Stored records

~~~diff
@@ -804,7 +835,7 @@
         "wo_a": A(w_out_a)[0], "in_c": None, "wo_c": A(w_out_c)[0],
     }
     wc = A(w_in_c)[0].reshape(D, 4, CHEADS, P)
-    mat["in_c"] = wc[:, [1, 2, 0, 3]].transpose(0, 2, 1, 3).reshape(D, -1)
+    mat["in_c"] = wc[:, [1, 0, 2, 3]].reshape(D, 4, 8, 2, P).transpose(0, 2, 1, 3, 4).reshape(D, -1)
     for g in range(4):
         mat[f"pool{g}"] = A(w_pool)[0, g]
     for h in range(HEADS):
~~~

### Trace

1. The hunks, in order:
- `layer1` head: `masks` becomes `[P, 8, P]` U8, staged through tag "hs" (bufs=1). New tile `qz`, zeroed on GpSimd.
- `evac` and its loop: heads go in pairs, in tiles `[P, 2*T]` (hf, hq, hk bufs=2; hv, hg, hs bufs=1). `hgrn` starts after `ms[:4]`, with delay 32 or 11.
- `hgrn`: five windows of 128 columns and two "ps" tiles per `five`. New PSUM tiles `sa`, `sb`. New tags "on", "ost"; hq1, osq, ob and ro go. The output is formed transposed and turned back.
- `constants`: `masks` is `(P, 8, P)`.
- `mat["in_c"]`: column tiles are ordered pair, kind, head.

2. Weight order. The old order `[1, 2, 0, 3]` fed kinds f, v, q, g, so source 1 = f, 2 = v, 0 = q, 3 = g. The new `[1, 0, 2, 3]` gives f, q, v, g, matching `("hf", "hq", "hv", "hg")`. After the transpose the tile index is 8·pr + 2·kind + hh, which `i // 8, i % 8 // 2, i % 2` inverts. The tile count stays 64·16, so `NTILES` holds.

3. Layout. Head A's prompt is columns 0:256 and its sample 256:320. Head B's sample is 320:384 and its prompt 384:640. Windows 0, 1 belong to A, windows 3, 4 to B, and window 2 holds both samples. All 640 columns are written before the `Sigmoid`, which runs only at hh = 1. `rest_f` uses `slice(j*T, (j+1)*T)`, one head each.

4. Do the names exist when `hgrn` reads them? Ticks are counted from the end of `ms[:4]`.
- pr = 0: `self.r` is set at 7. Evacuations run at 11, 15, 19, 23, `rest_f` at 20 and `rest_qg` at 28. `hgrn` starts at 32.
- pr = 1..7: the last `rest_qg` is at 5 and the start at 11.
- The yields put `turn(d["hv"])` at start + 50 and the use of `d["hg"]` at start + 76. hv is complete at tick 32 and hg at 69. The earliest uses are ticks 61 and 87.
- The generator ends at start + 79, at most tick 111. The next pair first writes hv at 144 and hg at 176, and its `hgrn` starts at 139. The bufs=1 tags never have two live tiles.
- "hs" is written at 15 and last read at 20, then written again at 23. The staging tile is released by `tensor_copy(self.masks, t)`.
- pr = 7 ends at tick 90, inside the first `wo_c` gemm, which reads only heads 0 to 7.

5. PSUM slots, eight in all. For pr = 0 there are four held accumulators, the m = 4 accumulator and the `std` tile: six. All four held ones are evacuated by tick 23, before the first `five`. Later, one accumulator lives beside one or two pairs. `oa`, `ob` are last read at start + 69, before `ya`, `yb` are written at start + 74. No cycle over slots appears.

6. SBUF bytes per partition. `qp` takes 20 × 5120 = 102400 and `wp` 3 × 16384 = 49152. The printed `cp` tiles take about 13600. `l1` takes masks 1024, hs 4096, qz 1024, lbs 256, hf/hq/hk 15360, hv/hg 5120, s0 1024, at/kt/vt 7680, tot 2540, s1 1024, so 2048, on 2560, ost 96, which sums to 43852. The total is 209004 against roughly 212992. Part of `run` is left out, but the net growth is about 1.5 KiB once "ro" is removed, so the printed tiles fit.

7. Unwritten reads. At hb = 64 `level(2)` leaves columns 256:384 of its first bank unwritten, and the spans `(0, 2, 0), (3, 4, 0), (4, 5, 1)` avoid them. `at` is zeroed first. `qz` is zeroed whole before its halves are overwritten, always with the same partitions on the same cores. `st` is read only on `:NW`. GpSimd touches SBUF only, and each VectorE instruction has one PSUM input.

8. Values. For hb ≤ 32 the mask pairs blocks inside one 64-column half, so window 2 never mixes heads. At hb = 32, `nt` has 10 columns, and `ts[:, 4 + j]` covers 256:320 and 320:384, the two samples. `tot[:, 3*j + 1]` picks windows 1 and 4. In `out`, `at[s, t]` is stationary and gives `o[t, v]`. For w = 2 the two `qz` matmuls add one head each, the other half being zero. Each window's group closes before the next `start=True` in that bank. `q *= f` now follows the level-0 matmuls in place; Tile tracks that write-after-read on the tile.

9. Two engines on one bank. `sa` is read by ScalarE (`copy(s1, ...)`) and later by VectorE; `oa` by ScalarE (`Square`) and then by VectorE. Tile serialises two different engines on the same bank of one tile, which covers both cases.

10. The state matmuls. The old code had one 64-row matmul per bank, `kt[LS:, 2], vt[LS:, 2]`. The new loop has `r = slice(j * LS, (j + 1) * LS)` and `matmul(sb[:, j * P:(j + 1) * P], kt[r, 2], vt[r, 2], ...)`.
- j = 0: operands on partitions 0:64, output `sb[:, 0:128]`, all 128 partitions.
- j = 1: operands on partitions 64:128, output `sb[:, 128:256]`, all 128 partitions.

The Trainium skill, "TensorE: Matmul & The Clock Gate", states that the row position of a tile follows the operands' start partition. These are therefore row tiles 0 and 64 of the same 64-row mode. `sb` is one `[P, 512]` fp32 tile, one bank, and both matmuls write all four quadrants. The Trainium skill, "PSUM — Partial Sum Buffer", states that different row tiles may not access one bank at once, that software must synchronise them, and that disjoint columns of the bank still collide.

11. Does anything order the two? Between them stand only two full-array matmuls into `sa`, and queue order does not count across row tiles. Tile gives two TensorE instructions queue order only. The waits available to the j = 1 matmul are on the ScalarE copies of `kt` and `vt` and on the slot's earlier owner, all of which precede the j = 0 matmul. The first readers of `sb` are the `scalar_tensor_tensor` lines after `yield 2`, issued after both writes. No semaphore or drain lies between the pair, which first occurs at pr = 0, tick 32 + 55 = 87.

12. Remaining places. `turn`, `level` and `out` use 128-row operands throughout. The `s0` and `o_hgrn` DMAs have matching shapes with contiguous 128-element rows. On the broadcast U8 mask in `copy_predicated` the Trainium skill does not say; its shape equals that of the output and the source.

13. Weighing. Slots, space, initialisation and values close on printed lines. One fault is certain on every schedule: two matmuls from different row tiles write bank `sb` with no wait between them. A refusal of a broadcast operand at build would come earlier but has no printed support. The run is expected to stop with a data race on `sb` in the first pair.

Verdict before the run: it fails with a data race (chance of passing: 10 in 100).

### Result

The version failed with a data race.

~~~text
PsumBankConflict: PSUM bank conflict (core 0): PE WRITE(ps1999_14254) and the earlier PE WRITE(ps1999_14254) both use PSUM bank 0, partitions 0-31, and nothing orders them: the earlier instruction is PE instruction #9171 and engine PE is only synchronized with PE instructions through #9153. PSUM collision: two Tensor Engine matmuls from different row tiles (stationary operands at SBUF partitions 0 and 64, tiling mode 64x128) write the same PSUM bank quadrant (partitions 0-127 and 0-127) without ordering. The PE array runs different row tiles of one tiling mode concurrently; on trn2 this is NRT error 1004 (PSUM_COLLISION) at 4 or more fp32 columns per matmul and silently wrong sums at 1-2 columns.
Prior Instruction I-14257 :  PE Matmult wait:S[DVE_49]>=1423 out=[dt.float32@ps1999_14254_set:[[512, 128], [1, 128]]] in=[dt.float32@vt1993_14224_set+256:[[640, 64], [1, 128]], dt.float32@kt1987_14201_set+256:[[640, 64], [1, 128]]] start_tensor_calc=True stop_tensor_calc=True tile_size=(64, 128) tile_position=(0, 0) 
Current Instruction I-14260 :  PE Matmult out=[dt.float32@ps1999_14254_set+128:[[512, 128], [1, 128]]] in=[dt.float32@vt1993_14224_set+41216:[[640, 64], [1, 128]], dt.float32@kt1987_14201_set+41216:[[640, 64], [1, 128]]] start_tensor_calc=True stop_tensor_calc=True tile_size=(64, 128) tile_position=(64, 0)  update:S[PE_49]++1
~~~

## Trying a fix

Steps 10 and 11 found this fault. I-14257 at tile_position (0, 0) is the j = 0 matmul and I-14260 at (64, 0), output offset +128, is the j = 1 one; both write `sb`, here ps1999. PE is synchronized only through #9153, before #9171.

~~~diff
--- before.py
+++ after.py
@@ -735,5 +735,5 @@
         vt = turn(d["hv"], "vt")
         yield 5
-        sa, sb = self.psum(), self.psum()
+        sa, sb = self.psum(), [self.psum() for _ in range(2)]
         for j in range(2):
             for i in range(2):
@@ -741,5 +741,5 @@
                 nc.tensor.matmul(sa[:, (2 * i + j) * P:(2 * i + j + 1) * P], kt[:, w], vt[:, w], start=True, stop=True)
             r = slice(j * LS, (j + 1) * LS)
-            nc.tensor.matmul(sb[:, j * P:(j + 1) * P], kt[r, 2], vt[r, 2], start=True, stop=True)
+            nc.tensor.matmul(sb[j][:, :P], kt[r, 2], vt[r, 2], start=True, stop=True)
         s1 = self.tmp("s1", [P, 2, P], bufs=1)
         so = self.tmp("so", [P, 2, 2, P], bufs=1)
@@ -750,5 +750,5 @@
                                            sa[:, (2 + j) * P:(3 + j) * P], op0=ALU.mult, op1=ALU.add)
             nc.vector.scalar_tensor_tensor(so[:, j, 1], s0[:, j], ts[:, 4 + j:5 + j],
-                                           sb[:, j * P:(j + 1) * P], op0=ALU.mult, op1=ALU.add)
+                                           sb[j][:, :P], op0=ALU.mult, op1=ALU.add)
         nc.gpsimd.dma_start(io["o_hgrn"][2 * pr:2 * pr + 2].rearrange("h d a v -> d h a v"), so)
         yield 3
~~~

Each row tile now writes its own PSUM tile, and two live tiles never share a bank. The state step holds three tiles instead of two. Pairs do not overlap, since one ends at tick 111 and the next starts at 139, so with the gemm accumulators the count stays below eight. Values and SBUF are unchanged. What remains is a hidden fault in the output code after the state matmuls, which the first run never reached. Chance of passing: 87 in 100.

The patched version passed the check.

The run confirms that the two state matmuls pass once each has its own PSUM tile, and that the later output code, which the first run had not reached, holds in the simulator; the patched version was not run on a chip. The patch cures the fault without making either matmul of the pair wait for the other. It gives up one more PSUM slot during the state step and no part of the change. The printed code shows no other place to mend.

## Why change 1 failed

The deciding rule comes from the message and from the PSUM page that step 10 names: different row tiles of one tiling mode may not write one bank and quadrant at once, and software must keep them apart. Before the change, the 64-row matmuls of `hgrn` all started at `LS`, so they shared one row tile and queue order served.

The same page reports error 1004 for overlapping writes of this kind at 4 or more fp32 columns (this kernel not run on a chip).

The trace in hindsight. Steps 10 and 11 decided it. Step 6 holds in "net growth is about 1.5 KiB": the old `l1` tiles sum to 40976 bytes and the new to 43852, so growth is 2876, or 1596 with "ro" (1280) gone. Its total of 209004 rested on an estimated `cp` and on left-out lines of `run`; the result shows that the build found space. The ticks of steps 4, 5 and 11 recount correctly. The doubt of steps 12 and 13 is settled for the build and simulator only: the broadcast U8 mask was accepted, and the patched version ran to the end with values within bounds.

» **WHAT THE TASK REQUIRES**:
Out of the data above, give again only the lines starting at the one holding "- The yields" and ending at the one holding "- The generator", unchanged.

» **RESULT OF THIS TASK**:
- The yields put `turn(d["hv"])` at start + 50 and the use of `d["hg"]` at start + 76. hv is complete at tick 32 and hg at 69. The earliest uses are ticks 61 and 87.
- The generator ends at start + 79, at most tick 111. The next pair first writes hv at 144 and hg at 176, and its `hgrn` starts at 139. The bufs=1 tags never have two live tiles.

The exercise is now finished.